> [AIM OF THE TASK]: An exact reproduction of all entries is required.

____________________

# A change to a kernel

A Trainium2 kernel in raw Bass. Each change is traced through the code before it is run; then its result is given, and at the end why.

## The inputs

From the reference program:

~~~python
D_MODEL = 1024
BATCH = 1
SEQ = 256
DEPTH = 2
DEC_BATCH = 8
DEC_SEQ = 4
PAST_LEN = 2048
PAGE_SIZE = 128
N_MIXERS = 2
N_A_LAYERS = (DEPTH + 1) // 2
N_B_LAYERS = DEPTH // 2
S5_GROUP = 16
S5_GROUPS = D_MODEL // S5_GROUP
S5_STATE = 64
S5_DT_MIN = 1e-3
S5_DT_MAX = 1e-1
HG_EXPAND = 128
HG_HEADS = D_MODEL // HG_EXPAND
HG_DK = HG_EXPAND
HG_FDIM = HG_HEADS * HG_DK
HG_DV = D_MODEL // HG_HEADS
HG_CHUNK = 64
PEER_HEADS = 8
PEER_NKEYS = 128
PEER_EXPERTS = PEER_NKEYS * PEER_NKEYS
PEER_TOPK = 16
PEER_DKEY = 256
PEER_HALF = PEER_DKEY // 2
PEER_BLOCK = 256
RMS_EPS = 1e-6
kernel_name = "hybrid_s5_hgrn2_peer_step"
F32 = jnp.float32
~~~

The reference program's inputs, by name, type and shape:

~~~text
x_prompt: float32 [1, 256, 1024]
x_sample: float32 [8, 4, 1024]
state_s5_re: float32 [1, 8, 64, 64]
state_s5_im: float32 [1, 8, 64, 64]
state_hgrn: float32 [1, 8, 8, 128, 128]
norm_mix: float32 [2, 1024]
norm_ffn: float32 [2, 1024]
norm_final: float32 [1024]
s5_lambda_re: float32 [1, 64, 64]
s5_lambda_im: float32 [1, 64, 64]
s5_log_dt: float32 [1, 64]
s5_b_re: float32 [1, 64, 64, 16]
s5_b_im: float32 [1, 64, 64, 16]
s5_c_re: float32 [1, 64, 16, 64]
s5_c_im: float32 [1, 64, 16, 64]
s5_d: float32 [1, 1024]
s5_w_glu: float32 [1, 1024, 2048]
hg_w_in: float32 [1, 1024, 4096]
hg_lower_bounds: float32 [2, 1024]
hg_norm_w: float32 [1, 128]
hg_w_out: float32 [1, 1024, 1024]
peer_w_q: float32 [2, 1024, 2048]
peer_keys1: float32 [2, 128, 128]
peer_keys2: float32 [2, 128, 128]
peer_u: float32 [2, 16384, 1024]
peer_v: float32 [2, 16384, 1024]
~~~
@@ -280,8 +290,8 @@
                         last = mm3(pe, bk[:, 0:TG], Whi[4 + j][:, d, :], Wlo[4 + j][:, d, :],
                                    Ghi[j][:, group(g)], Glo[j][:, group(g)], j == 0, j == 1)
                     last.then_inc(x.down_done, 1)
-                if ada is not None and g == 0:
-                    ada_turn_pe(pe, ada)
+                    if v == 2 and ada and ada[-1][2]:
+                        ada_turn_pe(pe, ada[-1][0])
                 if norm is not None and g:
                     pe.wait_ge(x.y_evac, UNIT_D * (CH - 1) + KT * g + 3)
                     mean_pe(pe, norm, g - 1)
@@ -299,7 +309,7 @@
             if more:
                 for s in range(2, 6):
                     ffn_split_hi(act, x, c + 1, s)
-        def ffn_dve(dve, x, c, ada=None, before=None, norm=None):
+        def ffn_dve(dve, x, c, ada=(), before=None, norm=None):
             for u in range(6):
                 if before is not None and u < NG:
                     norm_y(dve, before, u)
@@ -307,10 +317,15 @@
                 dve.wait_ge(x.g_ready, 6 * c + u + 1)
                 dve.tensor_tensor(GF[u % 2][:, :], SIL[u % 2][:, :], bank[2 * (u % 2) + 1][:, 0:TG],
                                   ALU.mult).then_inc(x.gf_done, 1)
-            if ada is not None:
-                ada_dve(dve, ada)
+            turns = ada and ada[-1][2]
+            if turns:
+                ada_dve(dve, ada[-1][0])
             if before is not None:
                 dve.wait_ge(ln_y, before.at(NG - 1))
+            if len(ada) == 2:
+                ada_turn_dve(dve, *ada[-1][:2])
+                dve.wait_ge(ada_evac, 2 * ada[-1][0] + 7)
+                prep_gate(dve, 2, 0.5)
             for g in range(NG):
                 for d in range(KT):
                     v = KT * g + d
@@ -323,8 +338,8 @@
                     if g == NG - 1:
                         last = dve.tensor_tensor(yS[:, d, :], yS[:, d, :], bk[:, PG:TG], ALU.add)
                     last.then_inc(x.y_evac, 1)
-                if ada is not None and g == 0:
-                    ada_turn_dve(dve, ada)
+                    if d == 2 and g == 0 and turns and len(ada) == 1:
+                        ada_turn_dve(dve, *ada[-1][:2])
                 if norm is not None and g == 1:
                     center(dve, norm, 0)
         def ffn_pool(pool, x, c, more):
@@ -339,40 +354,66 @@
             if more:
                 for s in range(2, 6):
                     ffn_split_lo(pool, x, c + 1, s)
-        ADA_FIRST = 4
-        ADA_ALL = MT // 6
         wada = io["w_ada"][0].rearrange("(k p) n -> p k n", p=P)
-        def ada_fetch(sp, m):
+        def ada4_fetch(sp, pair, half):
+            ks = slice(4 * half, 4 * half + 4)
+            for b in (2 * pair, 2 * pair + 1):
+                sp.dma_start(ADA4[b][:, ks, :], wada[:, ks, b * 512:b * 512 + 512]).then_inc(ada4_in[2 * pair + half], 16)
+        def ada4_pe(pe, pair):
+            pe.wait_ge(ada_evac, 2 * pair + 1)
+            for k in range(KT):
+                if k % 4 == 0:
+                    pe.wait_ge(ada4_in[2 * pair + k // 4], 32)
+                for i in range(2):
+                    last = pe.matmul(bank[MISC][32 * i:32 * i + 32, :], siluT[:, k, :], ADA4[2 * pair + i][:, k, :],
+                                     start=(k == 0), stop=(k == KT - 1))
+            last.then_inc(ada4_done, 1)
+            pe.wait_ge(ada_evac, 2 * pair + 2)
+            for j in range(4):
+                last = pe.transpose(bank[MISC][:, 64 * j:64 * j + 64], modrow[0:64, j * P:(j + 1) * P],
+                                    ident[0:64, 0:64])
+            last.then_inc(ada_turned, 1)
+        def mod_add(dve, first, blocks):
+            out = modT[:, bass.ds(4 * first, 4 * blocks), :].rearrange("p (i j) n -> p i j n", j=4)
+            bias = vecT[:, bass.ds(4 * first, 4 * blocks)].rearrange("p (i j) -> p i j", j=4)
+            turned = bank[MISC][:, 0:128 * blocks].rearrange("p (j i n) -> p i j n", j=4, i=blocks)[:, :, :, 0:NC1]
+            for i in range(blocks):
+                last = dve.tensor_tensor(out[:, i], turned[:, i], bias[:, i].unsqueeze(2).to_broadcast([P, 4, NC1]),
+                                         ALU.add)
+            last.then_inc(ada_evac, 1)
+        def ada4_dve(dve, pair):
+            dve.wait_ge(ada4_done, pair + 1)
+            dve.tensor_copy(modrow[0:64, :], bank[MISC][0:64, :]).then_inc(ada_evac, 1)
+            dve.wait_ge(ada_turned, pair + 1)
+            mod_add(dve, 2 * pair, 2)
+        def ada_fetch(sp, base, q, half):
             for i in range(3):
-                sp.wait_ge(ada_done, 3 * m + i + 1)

____________________

> [YOUR RESPONSE]:
# A change to a kernel

A Trainium2 kernel in raw Bass. Each change is traced through the code before it is run; then its result is given, and at the end why.

## The inputs

From the reference program:

~~~python
D_MODEL = 1024
BATCH = 1
SEQ = 256
DEPTH = 2
DEC_BATCH = 8
DEC_SEQ = 4
PAST_LEN = 2048
PAGE_SIZE = 128
N_MIXERS = 2
N_A_LAYERS = (DEPTH + 1) // 2
N_B_LAYERS = DEPTH // 2
S5_GROUP = 16
S5_GROUPS = D_MODEL // S5_GROUP
S5_STATE = 64
S5_DT_MIN = 1e-3
S5_DT_MAX = 1e-1
HG_EXPAND = 128
HG_HEADS = D_MODEL // HG_EXPAND
HG_DK = HG_EXPAND
HG_FDIM = HG_HEADS * HG_DK
HG_DV = D_MODEL // HG_HEADS
HG_CHUNK = 64
PEER_HEADS = 8
PEER_NKEYS = 128
PEER_EXPERTS = PEER_NKEYS * PEER_NKEYS
PEER_TOPK = 16
PEER_DKEY = 256
PEER_HALF = PEER_DKEY // 2
PEER_BLOCK = 256
RMS_EPS = 1e-6
kernel_name = "hybrid_s5_hgrn2_peer_step"
F32 = jnp.float32
~~~

The reference program's inputs, by name, type and shape:

~~~text
x_prompt: float32 [1, 256, 1024]
x_sample: float32 [8, 4, 1024]
state_s5_re: float32 [1, 8, 64, 64]
state_s5_im: float32 [1, 8, 64, 64]
state_hgrn: float32 [1, 8, 8, 128, 128]
norm_mix: float32 [2, 1024]
norm_ffn: float32 [2, 1024]
norm_final: float32 [1024]
s5_lambda_re: float32 [1, 64, 64]
s5_lambda_im: float32 [1, 64, 64]
s5_log_dt: float32 [1, 64]
s5_b_re: float32 [1, 64, 64, 16]
s5_b_im: float32 [1, 64, 64, 16]
s5_c_re: float32 [1, 64, 16, 64]
s5_c_im: float32 [1, 64, 16, 64]
s5_d: float32 [1, 1024]
s5_w_glu: float32 [1, 1024, 2048]
hg_w_in: float32 [1, 1024, 4096]
hg_lower_bounds: float32 [2, 1024]
hg_norm_w: float32 [1, 128]
hg_w_out: float32 [1, 1024, 1024]
peer_w_q: float32 [2, 1024, 2048]
peer_keys1: float32 [2, 128, 128]
peer_keys2: float32 [2, 128, 128]
peer_u: float32 [2, 16384, 1024]
peer_v: float32 [2, 16384, 1024]
~~~
@@ -280,8 +290,8 @@
                         last = mm3(pe, bk[:, 0:TG], Whi[4 + j][:, d, :], Wlo[4 + j][:, d, :],
                                    Ghi[j][:, group(g)], Glo[j][:, group(g)], j == 0, j == 1)
                     last.then_inc(x.down_done, 1)
-                if ada is not None and g == 0:
-                    ada_turn_pe(pe, ada)
+                    if v == 2 and ada and ada[-1][2]:
+                        ada_turn_pe(pe, ada[-1][0])
                 if norm is not None and g:
                     pe.wait_ge(x.y_evac, UNIT_D * (CH - 1) + KT * g + 3)
                     mean_pe(pe, norm, g - 1)
@@ -299,7 +309,7 @@
             if more:
                 for s in range(2, 6):
                     ffn_split_hi(act, x, c + 1, s)
-        def ffn_dve(dve, x, c, ada=None, before=None, norm=None):
+        def ffn_dve(dve, x, c, ada=(), before=None, norm=None):
             for u in range(6):
                 if before is not None and u < NG:
                     norm_y(dve, before, u)
@@ -307,10 +317,15 @@
                 dve.wait_ge(x.g_ready, 6 * c + u + 1)
                 dve.tensor_tensor(GF[u % 2][:, :], SIL[u % 2][:, :], bank[2 * (u % 2) + 1][:, 0:TG],
                                   ALU.mult).then_inc(x.gf_done, 1)
-            if ada is not None:
-                ada_dve(dve, ada)
+            turns = ada and ada[-1][2]
+            if turns:
+                ada_dve(dve, ada[-1][0])
             if before is not None:
                 dve.wait_ge(ln_y, before.at(NG - 1))
+            if len(ada) == 2:
+                ada_turn_dve(dve, *ada[-1][:2])
+                dve.wait_ge(ada_evac, 2 * ada[-1][0] + 7)
+                prep_gate(dve, 2, 0.5)
             for g in range(NG):
                 for d in range(KT):
                     v = KT * g + d
@@ -323,8 +338,8 @@
                     if g == NG - 1:
                         last = dve.tensor_tensor(yS[:, d, :], yS[:, d, :], bk[:, PG:TG], ALU.add)
                     last.then_inc(x.y_evac, 1)
-                if ada is not None and g == 0:
-                    ada_turn_dve(dve, ada)
+                    if d == 2 and g == 0 and turns and len(ada) == 1:
+                        ada_turn_dve(dve, *ada[-1][:2])
                 if norm is not None and g == 1:
                     center(dve, norm, 0)
         def ffn_pool(pool, x, c, more):
@@ -339,40 +354,66 @@
             if more:
                 for s in range(2, 6):
                     ffn_split_lo(pool, x, c + 1, s)
-        ADA_FIRST = 4
-        ADA_ALL = MT // 6
         wada = io["w_ada"][0].rearrange("(k p) n -> p k n", p=P)
-        def ada_fetch(sp, m):
+        def ada4_fetch(sp, pair, half):
+            ks = slice(4 * half, 4 * half + 4)
+            for b in (2 * pair, 2 * pair + 1):
+                sp.dma_start(ADA4[b][:, ks, :], wada[:, ks, b * 512:b * 512 + 512]).then_inc(ada4_in[2 * pair + half], 16)
+        def ada4_pe(pe, pair):
+            pe.wait_ge(ada_evac, 2 * pair + 1)
+            for k in range(KT):
+                if k % 4 == 0:
+                    pe.wait_ge(ada4_in[2 * pair + k // 4], 32)
+                for i in range(2):
+                    last = pe.matmul(bank[MISC][32 * i:32 * i + 32, :], siluT[:, k, :], ADA4[2 * pair + i][:, k, :],
+                                     start=(k == 0), stop=(k == KT - 1))
+            last.then_inc(ada4_done, 1)
+            pe.wait_ge(ada_evac, 2 * pair + 2)
+            for j in range(4):
+                last = pe.transpose(bank[MISC][:, 64 * j:64 * j + 64], modrow[0:64, j * P:(j + 1) * P],
+                                    ident[0:64, 0:64])
+            last.then_inc(ada_turned, 1)
+        def mod_add(dve, first, blocks):
+            out = modT[:, bass.ds(4 * first, 4 * blocks), :].rearrange("p (i j) n -> p i j n", j=4)
+            bias = vecT[:, bass.ds(4 * first, 4 * blocks)].rearrange("p (i j) -> p i j", j=4)
+            turned = bank[MISC][:, 0:128 * blocks].rearrange("p (j i n) -> p i j n", j=4, i=blocks)[:, :, :, 0:NC1]
+            for i in range(blocks):
+                last = dve.tensor_tensor(out[:, i], turned[:, i], bias[:, i].unsqueeze(2).to_broadcast([P, 4, NC1]),
+                                         ALU.add)
+            last.then_inc(ada_evac, 1)
+        def ada4_dve(dve, pair):
+            dve.wait_ge(ada4_done, pair + 1)
+            dve.tensor_copy(modrow[0:64, :], bank[MISC][0:64, :]).then_inc(ada_evac, 1)
+            dve.wait_ge(ada_turned, pair + 1)
+            mod_add(dve, 2 * pair, 2)
+        def ada_fetch(sp, base, q, half):
             for i in range(3):
-                sp.wait_ge(ada_done, 3 * m + i + 1)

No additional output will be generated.